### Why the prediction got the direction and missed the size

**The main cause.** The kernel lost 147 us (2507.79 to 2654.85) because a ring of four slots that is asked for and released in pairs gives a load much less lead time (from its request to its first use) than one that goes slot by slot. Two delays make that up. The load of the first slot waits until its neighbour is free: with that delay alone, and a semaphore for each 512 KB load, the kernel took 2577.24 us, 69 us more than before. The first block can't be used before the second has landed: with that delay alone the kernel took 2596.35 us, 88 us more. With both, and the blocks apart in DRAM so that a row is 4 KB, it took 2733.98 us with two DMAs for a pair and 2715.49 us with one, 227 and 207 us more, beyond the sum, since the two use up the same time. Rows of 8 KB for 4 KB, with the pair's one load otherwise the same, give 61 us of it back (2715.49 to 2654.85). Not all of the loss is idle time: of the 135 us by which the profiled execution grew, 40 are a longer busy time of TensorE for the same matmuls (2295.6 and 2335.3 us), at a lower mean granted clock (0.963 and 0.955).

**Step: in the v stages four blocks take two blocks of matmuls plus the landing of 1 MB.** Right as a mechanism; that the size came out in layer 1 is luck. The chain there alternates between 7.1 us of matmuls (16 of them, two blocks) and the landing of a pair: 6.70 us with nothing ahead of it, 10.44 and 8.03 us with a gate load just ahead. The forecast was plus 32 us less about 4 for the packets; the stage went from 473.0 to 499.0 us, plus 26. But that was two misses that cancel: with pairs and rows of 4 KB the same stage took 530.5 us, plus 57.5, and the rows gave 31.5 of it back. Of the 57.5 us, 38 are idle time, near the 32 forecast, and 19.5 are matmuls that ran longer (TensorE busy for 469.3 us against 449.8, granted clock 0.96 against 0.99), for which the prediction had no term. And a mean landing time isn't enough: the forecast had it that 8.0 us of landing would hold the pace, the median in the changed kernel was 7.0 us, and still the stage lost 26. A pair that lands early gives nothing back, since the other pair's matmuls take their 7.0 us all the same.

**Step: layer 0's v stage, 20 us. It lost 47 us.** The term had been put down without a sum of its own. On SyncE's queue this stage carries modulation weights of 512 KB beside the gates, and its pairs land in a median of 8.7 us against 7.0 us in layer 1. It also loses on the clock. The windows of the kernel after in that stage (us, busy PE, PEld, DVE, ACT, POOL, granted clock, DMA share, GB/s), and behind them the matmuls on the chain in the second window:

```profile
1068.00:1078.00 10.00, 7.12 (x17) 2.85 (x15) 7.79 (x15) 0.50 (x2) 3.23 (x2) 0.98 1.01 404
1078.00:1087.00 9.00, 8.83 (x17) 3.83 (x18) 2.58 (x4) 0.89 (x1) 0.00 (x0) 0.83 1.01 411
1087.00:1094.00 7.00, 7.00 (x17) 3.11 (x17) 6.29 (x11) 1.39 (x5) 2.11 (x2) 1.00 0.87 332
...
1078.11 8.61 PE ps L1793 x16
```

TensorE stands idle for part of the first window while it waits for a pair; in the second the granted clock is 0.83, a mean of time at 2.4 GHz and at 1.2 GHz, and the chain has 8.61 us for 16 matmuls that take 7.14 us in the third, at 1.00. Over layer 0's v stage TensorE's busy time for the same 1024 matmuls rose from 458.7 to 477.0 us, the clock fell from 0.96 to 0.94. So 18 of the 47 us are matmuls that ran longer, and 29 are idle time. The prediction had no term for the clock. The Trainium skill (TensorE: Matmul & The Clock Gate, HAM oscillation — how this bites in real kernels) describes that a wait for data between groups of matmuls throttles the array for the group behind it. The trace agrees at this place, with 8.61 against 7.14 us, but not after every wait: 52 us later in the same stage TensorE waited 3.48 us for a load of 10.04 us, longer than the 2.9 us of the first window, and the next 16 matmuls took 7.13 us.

==========

- About this task: Please transcribe all of the records, keeping every line exactly as it is.

- Solution below:
### Why the prediction got the direction and missed the size

**The main cause.** The kernel lost 147 us (2507.79 to 2654.85) because a ring of four slots that is asked for and released in pairs gives a load much less lead time (from its request to its first use) than one that goes slot by slot. Two delays make that up. The load of the first slot waits until its neighbour is free: with that delay alone, and a semaphore for each 512 KB load, the kernel took 2577.24 us, 69 us more than before. The first block can't be used before the second has landed: with that delay alone the kernel took 2596.35 us, 88 us more. With both, and the blocks apart in DRAM so that a row is 4 KB, it took 2733.98 us with two DMAs for a pair and 2715.49 us with one, 227 and 207 us more, beyond the sum, since the two use up the same time. Rows of 8 KB for 4 KB, with the pair's one load otherwise the same, give 61 us of it back (2715.49 to 2654.85). Not all of the loss is idle time: of the 135 us by which the profiled execution grew, 40 are a longer busy time of TensorE for the same matmuls (2295.6 and 2335.3 us), at a lower mean granted clock (0.963 and 0.955).

**Step: in the v stages four blocks take two blocks of matmuls plus the landing of 1 MB.** Right as a mechanism; that the size came out in layer 1 is luck. The chain there alternates between 7.1 us of matmuls (16 of them, two blocks) and the landing of a pair: 6.70 us with nothing ahead of it, 10.44 and 8.03 us with a gate load just ahead. The forecast was plus 32 us less about 4 for the packets; the stage went from 473.0 to 499.0 us, plus 26. But that was two misses that cancel: with pairs and rows of 4 KB the same stage took 530.5 us, plus 57.5, and the rows gave 31.5 of it back. Of the 57.5 us, 38 are idle time, near the 32 forecast, and 19.5 are matmuls that ran longer (TensorE busy for 469.3 us against 449.8, granted clock 0.96 against 0.99), for which the prediction had no term. And a mean landing time isn't enough: the forecast had it that 8.0 us of landing would hold the pace, the median in the changed kernel was 7.0 us, and still the stage lost 26. A pair that lands early gives nothing back, since the other pair's matmuls take their 7.0 us all the same.

**Step: layer 0's v stage, 20 us. It lost 47 us.** The term had been put down without a sum of its own. On SyncE's queue this stage carries modulation weights of 512 KB beside the gates, and its pairs land in a median of 8.7 us against 7.0 us in layer 1. It also loses on the clock. The windows of the kernel after in that stage (us, busy PE, PEld, DVE, ACT, POOL, granted clock, DMA share, GB/s), and behind them the matmuls on the chain in the second window:

```profile
1068.00:1078.00 10.00, 7.12 (x17) 2.85 (x15) 7.79 (x15) 0.50 (x2) 3.23 (x2) 0.98 1.01 404
1078.00:1087.00 9.00, 8.83 (x17) 3.83 (x18) 2.58 (x4) 0.89 (x1) 0.00 (x0) 0.83 1.01 411
1087.00:1094.00 7.00, 7.00 (x17) 3.11 (x17) 6.29 (x11) 1.39 (x5) 2.11 (x2) 1.00 0.87 332
...
1078.11 8.61 PE ps L1793 x16
```

TensorE stands idle for part of the first window while it waits for a pair; in the second the granted clock is 0.83, a mean of time at 2.4 GHz and at 1.2 GHz, and the chain has 8.61 us for 16 matmuls that take 7.14 us in the third, at 1.00. Over layer 0's v stage TensorE's busy time for the same 1024 matmuls rose from 458.7 to 477.0 us, the clock fell from 0.96 to 0.94. So 18 of the 47 us are matmuls that ran longer, and 29 are idle time. The prediction had no term for the clock. The Trainium skill (TensorE: Matmul & The Clock Gate, HAM oscillation — how this bites in real kernels) describes that a wait for data between groups of matmuls throttles the array for the group behind it. The trace agrees at this place, with 8.61 against 7.14 us, but not after every wait: 52 us later in the same stage TensorE waited 3.48 us for a load of 10.04 us, longer than the 2.9 us of the first window, and the next 16 matmuls took 7.13 us.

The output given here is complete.